▶ [MATERIAL PROVIDED]
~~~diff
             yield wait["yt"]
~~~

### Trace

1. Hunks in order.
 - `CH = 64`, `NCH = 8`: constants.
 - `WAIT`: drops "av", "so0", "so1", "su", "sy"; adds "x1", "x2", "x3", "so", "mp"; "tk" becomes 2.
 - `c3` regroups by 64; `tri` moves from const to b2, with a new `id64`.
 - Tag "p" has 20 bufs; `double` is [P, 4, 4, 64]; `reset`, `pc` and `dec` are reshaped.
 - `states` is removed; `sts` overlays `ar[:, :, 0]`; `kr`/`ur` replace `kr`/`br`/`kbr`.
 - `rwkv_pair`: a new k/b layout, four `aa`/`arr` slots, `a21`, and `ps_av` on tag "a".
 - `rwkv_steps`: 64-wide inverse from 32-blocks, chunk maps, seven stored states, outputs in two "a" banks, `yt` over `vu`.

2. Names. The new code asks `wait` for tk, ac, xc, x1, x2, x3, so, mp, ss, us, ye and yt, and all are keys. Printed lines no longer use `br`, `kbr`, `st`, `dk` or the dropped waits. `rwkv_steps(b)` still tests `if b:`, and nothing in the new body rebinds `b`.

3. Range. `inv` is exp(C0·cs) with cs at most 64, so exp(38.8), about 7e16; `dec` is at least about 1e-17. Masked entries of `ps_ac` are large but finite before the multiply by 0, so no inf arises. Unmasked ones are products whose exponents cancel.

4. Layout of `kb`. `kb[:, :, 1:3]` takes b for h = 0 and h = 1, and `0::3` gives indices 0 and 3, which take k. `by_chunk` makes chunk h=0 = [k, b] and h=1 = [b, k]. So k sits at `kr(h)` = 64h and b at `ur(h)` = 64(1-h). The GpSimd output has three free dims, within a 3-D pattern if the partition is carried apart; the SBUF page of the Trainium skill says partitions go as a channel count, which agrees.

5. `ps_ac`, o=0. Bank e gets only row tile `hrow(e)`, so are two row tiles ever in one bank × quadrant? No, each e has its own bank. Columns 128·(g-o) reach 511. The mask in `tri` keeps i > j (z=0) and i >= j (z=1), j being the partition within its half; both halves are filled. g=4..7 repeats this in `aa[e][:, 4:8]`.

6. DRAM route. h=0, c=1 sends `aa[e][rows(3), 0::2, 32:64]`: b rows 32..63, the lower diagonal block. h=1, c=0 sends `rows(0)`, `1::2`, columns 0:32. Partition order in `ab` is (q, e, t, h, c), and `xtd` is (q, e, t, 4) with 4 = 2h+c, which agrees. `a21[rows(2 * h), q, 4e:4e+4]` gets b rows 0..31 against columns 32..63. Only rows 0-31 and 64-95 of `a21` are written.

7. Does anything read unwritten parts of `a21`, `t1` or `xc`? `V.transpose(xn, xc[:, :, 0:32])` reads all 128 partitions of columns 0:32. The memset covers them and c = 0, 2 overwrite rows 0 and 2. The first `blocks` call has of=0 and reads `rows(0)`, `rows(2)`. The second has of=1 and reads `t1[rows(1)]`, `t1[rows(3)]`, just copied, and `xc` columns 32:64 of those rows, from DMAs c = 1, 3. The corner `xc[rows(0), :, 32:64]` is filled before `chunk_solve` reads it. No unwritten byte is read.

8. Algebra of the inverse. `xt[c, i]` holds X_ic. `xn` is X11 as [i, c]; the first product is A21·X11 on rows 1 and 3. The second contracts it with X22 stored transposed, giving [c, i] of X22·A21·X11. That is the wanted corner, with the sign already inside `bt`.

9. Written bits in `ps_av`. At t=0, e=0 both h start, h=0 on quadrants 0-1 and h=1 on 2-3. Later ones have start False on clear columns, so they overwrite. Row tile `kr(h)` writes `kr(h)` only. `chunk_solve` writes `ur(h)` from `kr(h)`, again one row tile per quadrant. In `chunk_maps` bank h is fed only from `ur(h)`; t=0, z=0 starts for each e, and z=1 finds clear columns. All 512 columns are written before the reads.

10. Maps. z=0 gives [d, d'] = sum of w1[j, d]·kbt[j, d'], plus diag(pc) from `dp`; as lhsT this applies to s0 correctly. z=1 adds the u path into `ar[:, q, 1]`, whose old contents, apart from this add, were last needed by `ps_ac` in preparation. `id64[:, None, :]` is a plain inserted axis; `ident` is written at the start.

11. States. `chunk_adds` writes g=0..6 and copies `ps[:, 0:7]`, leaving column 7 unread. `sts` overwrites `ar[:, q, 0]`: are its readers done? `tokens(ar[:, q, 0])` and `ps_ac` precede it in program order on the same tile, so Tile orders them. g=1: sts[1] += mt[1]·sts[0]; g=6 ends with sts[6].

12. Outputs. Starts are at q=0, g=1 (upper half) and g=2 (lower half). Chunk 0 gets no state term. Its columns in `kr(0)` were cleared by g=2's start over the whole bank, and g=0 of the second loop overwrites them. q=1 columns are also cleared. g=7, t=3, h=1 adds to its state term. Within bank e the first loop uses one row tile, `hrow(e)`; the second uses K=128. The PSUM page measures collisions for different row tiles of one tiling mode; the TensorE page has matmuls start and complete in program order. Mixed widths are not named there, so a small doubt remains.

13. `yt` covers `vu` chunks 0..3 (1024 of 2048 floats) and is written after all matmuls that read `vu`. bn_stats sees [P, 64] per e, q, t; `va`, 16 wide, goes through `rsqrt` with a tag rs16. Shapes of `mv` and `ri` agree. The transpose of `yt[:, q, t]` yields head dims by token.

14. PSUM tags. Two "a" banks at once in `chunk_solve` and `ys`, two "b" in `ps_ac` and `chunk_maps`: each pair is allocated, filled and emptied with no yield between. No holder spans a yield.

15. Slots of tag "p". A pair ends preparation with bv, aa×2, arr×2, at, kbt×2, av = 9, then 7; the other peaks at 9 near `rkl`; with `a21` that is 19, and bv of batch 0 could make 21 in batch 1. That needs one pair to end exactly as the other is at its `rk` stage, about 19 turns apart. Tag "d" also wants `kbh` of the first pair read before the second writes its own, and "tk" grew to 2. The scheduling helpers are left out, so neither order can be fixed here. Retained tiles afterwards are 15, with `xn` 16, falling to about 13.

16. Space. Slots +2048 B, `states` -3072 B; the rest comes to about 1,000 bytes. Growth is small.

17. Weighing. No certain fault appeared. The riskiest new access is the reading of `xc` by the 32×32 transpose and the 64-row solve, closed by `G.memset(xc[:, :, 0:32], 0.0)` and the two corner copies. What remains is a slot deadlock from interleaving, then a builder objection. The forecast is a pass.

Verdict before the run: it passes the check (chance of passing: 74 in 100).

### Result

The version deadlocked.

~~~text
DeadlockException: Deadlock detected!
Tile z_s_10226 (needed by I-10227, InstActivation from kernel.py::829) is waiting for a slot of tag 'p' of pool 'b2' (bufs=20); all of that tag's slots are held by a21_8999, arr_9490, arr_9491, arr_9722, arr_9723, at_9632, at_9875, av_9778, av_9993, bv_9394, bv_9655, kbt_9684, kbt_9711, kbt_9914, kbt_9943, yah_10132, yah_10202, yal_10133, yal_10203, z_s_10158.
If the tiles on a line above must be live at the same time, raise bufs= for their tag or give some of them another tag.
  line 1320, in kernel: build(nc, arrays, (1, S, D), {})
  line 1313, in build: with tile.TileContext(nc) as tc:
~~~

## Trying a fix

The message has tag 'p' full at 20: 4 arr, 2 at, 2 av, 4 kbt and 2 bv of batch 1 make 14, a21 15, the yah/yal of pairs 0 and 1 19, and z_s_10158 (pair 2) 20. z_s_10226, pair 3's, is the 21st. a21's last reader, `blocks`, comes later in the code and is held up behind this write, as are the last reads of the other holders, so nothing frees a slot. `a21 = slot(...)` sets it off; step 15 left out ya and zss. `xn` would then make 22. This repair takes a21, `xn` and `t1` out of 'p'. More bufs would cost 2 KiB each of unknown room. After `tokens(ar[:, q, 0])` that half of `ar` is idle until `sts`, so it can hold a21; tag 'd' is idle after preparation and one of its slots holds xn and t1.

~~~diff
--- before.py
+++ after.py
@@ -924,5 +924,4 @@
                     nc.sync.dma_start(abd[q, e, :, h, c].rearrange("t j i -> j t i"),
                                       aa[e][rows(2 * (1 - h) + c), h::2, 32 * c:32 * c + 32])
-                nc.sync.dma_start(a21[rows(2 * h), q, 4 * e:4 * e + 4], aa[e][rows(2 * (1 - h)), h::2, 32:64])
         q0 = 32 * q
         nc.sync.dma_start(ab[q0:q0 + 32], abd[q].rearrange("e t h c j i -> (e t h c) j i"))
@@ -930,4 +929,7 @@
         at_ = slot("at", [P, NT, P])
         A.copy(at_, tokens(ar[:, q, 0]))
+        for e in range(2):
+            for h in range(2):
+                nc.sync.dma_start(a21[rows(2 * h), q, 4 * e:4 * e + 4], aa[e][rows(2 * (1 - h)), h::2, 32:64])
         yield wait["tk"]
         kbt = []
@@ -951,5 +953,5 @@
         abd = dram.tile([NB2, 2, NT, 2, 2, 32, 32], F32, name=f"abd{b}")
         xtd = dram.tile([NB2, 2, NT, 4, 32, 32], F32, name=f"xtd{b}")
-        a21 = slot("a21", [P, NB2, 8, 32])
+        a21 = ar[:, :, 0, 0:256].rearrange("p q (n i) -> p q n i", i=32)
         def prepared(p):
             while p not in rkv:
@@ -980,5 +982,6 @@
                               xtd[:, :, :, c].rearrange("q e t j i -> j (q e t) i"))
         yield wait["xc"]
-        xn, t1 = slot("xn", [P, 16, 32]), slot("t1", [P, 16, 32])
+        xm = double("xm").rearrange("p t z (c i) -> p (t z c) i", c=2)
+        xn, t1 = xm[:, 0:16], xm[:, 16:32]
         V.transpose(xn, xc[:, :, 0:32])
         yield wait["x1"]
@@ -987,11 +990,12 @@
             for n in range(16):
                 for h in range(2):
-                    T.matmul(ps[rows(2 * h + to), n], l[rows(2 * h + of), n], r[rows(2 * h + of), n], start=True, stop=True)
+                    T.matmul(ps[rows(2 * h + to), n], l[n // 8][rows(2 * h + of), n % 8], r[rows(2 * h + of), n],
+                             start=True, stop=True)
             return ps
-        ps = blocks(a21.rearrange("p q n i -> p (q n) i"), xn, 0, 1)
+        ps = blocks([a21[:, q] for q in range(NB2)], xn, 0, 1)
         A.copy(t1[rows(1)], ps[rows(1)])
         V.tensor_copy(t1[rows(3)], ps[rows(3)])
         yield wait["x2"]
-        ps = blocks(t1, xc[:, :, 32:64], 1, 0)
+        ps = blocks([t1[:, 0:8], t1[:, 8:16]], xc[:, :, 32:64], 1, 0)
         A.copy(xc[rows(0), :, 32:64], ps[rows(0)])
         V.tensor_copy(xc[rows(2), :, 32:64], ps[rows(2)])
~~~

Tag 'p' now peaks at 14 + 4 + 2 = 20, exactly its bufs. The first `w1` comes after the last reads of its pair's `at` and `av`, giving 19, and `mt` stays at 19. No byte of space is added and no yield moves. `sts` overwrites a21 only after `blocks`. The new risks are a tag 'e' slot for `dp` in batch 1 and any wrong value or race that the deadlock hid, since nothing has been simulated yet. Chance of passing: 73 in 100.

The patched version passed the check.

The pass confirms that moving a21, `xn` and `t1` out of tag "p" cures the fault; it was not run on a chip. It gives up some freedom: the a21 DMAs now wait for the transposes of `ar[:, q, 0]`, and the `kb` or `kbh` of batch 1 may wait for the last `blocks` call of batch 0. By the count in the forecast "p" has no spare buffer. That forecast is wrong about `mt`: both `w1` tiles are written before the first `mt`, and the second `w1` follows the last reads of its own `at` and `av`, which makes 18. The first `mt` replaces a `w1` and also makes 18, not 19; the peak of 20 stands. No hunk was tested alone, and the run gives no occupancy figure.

▶ [TASK DESCRIPTION] Both end lines included, restate word for word the lines above from the line with "17. Weighing. No" to the line with "line 1313, in", and nothing else.

▶ [ANSWER BOX]
17. Weighing. No certain fault appeared. The riskiest new access is the reading of `xc` by the 32×32 transpose and the 64-row solve, closed by `G.memset(xc[:, :, 0:32], 0.0)` and the two corner copies. What remains is a slot deadlock from interleaving, then a builder objection. The forecast is a pass.

Verdict before the run: it passes the check (chance of passing: 74 in 100).

### Result

The version deadlocked.

~~~text
DeadlockException: Deadlock detected!
Tile z_s_10226 (needed by I-10227, InstActivation from kernel.py::829) is waiting for a slot of tag 'p' of pool 'b2' (bufs=20); all of that tag's slots are held by a21_8999, arr_9490, arr_9491, arr_9722, arr_9723, at_9632, at_9875, av_9778, av_9993, bv_9394, bv_9655, kbt_9684, kbt_9711, kbt_9914, kbt_9943, yah_10132, yah_10202, yal_10133, yal_10203, z_s_10158.
If the tiles on a line above must be live at the same time, raise bufs= for their tag or give some of them another tag.
  line 1320, in kernel: build(nc, arrays, (1, S, D), {})
  line 1313, in build: with tile.TileContext(nc) as tc:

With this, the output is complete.